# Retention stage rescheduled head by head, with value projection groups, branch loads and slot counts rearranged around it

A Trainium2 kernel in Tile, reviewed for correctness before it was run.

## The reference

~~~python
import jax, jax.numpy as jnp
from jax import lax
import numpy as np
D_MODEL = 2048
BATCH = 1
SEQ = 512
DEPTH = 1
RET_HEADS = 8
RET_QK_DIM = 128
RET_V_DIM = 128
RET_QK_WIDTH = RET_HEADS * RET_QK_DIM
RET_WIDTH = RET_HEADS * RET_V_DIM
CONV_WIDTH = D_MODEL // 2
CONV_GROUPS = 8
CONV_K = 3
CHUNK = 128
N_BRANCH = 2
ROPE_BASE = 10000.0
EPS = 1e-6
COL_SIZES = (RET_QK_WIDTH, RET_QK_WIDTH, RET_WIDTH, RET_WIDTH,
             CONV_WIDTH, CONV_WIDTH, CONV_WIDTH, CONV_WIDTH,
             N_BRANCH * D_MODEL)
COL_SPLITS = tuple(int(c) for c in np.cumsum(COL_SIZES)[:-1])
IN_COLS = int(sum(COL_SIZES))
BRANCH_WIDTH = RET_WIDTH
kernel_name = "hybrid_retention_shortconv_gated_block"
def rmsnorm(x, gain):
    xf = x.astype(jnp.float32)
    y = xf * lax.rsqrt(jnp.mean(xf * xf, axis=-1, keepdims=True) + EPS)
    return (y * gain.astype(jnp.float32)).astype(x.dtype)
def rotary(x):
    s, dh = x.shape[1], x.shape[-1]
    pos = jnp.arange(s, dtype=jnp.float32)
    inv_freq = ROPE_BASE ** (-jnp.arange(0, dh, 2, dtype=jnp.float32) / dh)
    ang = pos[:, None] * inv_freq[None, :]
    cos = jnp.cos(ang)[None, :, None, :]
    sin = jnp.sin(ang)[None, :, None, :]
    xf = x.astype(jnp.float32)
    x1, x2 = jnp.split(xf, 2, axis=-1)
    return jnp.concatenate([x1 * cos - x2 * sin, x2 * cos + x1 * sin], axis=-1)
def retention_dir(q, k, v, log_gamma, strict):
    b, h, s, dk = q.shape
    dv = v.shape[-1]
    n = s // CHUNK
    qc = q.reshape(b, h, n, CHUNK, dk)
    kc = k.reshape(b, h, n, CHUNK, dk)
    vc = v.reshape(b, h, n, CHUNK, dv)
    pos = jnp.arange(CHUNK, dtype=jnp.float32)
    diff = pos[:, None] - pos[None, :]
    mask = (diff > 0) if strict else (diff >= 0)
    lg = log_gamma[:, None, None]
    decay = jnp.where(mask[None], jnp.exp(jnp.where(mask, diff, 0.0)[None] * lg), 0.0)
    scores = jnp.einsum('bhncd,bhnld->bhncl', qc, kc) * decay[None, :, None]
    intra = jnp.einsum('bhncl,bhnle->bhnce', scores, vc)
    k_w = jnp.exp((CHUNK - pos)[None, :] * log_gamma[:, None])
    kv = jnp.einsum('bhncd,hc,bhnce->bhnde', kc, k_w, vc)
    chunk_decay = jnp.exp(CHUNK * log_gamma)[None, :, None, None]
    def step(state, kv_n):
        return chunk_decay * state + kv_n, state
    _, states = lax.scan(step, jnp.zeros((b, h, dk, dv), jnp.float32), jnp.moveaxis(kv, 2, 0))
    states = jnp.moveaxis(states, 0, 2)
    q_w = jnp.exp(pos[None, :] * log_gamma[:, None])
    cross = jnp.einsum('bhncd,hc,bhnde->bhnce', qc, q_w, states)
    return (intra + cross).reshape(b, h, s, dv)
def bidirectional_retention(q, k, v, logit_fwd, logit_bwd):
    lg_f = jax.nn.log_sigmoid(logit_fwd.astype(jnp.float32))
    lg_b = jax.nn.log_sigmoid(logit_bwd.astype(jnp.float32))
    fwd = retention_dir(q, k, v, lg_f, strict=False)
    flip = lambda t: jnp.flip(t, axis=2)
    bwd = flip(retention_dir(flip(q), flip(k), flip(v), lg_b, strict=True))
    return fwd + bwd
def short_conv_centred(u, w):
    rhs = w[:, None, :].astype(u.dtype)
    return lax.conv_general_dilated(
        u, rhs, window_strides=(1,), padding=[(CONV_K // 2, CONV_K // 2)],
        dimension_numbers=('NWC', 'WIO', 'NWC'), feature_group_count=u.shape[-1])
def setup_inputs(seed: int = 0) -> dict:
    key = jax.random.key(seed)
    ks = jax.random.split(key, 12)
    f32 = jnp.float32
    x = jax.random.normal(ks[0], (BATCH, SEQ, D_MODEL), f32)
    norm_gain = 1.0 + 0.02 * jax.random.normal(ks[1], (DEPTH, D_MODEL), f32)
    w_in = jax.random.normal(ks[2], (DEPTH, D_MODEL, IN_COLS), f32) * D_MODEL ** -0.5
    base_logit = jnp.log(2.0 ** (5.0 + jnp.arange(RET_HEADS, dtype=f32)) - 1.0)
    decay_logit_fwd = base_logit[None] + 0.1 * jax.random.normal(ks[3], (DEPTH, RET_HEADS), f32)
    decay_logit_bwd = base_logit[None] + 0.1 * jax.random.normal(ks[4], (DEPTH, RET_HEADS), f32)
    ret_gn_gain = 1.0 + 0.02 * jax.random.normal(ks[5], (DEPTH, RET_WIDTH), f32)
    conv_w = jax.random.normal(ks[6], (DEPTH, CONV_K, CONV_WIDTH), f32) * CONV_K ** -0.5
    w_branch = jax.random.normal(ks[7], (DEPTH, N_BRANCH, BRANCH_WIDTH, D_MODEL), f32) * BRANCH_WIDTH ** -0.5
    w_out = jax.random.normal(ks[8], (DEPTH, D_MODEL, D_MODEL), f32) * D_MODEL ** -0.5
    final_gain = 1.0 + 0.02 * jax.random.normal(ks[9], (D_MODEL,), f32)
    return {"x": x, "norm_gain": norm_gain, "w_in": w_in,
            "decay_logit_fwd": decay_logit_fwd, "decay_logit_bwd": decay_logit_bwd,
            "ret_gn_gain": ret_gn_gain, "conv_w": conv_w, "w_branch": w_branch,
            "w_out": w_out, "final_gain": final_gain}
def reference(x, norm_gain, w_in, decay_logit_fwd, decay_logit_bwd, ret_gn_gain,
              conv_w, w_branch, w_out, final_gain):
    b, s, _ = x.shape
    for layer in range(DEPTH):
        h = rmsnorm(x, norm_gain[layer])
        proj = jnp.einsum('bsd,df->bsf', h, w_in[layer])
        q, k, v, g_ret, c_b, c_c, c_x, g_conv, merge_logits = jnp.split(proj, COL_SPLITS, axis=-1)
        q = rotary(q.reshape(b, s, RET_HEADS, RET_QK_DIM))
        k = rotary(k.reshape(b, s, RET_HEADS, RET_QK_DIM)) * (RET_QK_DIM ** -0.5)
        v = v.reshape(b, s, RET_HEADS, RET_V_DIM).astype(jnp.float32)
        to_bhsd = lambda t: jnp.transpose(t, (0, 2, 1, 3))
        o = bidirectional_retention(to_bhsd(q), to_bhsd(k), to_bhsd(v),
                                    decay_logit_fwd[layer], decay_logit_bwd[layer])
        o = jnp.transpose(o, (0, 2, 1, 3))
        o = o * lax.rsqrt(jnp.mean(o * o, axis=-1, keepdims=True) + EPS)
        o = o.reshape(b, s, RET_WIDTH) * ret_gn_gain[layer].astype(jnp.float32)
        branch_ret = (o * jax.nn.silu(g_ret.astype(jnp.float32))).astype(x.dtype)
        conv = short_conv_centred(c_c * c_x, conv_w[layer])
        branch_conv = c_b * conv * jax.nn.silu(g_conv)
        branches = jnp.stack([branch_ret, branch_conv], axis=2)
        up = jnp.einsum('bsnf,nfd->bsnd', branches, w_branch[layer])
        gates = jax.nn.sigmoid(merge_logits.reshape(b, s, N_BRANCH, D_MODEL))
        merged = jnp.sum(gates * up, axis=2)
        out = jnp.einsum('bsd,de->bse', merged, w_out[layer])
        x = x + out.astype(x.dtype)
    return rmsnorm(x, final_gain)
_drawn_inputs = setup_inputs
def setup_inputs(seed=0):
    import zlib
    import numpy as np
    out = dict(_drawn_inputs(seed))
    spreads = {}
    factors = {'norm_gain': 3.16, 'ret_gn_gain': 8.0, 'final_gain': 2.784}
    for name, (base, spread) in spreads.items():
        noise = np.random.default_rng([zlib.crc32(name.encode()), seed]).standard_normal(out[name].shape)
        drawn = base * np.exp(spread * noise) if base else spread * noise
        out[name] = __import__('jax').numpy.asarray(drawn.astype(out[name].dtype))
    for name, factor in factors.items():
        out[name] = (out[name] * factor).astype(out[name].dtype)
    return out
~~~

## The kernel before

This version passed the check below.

------------------------------

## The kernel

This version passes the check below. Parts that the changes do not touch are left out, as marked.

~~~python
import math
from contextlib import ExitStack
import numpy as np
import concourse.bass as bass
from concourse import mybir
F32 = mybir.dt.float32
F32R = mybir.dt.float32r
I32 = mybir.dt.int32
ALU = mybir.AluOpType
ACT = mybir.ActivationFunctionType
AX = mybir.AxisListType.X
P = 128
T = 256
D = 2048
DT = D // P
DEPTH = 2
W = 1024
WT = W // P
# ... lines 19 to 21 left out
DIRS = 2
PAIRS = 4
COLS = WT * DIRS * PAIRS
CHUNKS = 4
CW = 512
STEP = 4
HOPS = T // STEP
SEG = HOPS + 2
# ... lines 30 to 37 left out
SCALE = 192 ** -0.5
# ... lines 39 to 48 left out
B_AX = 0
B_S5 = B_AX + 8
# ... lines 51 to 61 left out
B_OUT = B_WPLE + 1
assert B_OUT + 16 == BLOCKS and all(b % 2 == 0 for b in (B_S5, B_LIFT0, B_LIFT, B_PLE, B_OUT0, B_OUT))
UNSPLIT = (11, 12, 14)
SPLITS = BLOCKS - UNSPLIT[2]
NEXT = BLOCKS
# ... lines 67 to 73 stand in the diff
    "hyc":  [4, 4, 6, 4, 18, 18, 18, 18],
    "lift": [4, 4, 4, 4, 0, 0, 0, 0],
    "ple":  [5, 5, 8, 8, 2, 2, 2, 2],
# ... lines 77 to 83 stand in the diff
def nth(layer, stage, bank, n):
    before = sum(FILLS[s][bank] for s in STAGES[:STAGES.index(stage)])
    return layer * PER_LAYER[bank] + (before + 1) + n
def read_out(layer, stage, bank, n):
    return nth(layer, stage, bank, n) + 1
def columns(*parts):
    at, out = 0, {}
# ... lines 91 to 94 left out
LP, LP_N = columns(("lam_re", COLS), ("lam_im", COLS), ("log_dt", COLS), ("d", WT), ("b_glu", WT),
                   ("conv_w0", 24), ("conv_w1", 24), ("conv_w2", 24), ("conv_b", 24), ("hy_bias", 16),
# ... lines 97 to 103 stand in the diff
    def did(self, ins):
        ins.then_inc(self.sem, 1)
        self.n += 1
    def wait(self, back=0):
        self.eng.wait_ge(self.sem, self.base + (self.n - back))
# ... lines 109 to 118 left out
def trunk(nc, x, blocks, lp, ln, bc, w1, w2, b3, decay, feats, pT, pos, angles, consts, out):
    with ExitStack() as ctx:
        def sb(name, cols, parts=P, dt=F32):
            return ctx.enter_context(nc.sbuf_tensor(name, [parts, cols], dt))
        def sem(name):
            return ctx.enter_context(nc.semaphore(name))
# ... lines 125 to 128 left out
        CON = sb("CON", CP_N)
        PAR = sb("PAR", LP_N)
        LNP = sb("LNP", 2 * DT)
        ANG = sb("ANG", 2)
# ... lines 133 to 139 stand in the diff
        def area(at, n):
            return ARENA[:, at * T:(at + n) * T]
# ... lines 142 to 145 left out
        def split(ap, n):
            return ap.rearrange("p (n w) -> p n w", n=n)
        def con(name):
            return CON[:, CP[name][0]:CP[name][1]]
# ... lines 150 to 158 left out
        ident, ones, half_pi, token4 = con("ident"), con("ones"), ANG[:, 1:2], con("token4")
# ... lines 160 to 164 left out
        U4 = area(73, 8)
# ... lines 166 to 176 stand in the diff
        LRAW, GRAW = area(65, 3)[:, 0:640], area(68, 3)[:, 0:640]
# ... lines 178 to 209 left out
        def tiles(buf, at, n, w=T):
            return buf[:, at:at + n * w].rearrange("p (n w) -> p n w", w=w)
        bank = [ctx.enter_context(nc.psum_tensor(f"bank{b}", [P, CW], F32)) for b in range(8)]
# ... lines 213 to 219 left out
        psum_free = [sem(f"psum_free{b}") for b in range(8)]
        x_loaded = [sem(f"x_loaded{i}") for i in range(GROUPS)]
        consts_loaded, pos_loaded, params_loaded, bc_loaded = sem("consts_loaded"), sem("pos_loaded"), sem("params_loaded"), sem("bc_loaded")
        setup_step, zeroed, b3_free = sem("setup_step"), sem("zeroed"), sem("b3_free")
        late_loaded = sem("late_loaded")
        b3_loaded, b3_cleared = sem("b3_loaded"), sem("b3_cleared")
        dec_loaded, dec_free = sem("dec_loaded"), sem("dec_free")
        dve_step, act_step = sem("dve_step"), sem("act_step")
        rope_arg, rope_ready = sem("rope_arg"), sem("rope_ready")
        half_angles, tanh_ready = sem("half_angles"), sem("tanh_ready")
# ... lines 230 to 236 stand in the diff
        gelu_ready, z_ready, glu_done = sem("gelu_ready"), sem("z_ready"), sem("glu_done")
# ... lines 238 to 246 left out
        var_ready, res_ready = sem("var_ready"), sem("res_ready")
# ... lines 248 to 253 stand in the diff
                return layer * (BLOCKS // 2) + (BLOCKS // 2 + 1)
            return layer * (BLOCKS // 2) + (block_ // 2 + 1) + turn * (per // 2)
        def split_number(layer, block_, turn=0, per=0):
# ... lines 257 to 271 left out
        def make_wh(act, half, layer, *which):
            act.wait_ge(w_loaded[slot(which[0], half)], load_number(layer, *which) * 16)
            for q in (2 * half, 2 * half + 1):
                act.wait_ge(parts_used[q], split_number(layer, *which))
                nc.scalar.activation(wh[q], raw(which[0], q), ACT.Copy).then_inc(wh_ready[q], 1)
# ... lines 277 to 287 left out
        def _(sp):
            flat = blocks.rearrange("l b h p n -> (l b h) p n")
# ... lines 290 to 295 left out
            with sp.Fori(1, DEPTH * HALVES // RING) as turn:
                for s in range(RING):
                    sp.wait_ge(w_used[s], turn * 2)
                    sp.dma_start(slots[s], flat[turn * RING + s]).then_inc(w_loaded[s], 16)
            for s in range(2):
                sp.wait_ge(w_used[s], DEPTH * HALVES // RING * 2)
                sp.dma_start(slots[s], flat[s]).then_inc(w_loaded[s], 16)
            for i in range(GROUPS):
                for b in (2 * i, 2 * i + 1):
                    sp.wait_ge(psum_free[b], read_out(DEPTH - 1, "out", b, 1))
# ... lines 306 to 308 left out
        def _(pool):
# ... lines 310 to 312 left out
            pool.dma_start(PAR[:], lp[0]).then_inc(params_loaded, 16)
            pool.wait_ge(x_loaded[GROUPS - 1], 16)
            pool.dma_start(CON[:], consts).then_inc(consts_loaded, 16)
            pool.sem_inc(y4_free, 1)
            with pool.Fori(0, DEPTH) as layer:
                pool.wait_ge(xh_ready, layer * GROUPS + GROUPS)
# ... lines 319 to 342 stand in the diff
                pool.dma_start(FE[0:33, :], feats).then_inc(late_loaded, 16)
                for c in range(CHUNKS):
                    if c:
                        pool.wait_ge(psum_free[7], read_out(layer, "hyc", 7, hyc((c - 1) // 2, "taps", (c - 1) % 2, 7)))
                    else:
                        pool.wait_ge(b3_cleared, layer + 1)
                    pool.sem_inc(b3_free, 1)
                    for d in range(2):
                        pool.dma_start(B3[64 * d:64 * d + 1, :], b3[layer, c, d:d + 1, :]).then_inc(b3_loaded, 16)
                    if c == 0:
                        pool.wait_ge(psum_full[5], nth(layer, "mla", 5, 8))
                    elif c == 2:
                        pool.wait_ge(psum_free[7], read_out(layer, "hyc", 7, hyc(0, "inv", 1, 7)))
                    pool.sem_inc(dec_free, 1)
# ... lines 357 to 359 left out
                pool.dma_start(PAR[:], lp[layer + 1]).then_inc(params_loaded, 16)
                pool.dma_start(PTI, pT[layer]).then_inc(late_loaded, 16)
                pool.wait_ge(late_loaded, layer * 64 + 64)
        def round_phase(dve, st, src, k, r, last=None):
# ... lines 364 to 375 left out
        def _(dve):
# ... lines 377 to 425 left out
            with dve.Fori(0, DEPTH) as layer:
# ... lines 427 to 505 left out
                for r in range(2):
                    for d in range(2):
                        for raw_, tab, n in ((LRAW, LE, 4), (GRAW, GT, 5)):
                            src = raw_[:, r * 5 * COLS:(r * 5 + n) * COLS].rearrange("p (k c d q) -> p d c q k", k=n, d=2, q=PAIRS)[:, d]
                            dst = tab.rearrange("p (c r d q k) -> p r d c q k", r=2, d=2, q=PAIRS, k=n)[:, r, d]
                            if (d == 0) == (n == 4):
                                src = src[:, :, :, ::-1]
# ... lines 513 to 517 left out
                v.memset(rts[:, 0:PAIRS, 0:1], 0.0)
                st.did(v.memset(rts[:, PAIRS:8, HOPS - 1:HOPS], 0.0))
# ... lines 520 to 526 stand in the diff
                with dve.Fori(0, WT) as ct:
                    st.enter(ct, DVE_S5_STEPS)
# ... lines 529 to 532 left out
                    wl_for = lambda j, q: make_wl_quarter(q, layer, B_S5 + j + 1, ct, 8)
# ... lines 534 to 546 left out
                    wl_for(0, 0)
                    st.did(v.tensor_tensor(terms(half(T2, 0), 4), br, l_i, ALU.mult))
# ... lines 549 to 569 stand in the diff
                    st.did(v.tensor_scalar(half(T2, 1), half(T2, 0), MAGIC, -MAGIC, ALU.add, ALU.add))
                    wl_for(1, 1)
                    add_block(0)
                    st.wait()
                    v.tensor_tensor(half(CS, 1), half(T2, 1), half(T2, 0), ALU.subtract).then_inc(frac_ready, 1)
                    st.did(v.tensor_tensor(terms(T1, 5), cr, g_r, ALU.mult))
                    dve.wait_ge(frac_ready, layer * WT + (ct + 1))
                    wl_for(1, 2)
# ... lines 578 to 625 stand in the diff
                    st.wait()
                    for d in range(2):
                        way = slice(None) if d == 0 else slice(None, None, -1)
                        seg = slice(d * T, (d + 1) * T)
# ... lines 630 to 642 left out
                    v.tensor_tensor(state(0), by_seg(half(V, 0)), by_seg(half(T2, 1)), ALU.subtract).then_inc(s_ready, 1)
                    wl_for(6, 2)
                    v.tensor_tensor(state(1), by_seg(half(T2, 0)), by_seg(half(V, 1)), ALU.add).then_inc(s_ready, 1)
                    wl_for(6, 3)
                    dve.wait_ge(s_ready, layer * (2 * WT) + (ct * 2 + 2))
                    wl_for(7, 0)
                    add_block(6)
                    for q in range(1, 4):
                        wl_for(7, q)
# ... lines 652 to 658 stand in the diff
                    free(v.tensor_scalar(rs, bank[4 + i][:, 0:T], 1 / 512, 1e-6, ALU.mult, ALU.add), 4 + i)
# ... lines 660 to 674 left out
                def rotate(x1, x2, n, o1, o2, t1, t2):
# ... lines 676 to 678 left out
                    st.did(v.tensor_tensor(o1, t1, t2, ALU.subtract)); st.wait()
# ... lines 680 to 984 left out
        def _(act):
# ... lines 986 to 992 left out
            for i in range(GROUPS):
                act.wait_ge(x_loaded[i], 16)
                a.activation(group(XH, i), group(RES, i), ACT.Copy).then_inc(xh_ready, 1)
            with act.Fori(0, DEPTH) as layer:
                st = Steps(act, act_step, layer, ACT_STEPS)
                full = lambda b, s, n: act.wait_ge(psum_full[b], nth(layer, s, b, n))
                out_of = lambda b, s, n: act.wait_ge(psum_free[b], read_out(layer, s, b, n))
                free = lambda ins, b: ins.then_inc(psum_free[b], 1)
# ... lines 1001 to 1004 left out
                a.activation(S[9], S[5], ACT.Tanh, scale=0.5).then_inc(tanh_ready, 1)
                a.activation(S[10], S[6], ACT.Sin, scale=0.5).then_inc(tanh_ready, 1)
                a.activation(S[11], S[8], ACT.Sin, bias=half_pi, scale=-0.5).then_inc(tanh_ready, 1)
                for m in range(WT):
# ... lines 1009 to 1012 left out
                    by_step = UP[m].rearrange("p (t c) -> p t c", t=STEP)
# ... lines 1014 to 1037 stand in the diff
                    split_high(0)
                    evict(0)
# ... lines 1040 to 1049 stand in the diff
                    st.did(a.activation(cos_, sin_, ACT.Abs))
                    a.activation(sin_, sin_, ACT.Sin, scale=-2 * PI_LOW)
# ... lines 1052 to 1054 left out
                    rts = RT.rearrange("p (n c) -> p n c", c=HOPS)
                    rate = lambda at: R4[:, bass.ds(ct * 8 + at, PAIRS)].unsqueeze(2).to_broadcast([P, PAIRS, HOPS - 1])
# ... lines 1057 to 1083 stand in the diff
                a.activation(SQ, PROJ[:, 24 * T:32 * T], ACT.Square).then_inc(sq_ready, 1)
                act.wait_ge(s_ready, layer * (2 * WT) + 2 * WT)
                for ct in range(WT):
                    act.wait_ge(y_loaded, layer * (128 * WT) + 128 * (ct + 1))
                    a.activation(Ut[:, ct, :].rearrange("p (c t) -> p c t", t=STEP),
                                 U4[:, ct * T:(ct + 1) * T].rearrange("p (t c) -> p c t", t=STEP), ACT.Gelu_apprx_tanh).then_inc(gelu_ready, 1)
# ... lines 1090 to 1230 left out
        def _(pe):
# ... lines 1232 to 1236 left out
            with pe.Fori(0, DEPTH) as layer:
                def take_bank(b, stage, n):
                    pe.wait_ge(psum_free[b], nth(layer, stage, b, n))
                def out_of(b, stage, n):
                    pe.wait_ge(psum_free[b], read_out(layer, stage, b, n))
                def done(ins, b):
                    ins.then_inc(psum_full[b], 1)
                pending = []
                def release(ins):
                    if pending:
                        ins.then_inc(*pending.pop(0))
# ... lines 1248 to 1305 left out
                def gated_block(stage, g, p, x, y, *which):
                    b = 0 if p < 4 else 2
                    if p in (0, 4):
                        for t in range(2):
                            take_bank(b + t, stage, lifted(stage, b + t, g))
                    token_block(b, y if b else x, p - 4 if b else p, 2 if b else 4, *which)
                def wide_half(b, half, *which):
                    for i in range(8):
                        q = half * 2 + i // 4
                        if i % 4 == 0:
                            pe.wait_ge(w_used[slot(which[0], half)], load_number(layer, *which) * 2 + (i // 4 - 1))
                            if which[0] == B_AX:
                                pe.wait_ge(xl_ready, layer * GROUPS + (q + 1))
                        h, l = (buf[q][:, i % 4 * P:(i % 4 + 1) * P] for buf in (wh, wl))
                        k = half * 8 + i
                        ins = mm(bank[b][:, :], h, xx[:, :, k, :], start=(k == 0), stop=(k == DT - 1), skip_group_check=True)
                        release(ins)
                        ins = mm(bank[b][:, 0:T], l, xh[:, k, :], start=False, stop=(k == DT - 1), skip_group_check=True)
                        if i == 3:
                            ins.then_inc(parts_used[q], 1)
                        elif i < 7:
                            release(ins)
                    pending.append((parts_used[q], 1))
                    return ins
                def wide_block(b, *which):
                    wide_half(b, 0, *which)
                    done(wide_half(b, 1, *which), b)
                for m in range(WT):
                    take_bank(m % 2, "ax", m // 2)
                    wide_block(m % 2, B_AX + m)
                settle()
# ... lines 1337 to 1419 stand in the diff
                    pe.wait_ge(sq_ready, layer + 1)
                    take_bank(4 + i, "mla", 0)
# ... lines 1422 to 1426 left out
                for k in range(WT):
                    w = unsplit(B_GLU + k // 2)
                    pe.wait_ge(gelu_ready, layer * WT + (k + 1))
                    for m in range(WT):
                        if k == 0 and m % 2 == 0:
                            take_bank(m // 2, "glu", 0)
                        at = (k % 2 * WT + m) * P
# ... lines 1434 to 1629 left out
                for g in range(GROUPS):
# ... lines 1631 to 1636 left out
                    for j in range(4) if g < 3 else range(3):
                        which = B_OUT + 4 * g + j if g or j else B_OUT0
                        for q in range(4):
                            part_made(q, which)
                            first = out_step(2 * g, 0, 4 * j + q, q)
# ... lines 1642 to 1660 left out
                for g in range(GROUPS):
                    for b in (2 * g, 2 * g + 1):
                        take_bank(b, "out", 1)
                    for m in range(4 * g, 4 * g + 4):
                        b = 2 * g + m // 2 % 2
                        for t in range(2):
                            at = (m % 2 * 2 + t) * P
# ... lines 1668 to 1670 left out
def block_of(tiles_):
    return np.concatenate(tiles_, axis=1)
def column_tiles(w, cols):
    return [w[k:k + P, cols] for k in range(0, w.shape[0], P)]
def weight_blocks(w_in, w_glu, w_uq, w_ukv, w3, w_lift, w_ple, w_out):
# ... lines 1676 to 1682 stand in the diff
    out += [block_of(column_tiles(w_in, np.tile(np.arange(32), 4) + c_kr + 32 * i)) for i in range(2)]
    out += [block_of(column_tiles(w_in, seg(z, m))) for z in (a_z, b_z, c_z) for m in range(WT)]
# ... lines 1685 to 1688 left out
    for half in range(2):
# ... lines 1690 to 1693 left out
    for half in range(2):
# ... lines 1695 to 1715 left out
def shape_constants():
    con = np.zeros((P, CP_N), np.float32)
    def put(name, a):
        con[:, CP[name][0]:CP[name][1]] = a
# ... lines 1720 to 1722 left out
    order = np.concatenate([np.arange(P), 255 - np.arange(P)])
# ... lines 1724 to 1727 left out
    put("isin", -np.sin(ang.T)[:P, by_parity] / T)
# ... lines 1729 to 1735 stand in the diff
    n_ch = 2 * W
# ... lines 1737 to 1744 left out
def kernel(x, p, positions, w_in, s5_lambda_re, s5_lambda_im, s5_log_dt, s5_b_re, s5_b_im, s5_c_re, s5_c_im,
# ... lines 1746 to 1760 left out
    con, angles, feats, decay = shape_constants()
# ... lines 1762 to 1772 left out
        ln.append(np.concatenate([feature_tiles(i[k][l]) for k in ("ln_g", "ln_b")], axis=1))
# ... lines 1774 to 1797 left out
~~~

------------------------------

_ASSIGNED TASK_. Give back, exactly as written, the stretch from the line with "# ... lines 91 to 94 left out" through the line with "self.n += 1", and no other lines from the records above.

_EXERCISE RESPONSE_.
# ... lines 91 to 94 left out
LP, LP_N = columns(("lam_re", COLS), ("lam_im", COLS), ("log_dt", COLS), ("d", WT), ("b_glu", WT),
                   ("conv_w0", 24), ("conv_w1", 24), ("conv_w2", 24), ("conv_b", 24), ("hy_bias", 16),
# ... lines 97 to 103 stand in the diff
    def did(self, ins):
        ins.then_inc(self.sem, 1)
        self.n += 1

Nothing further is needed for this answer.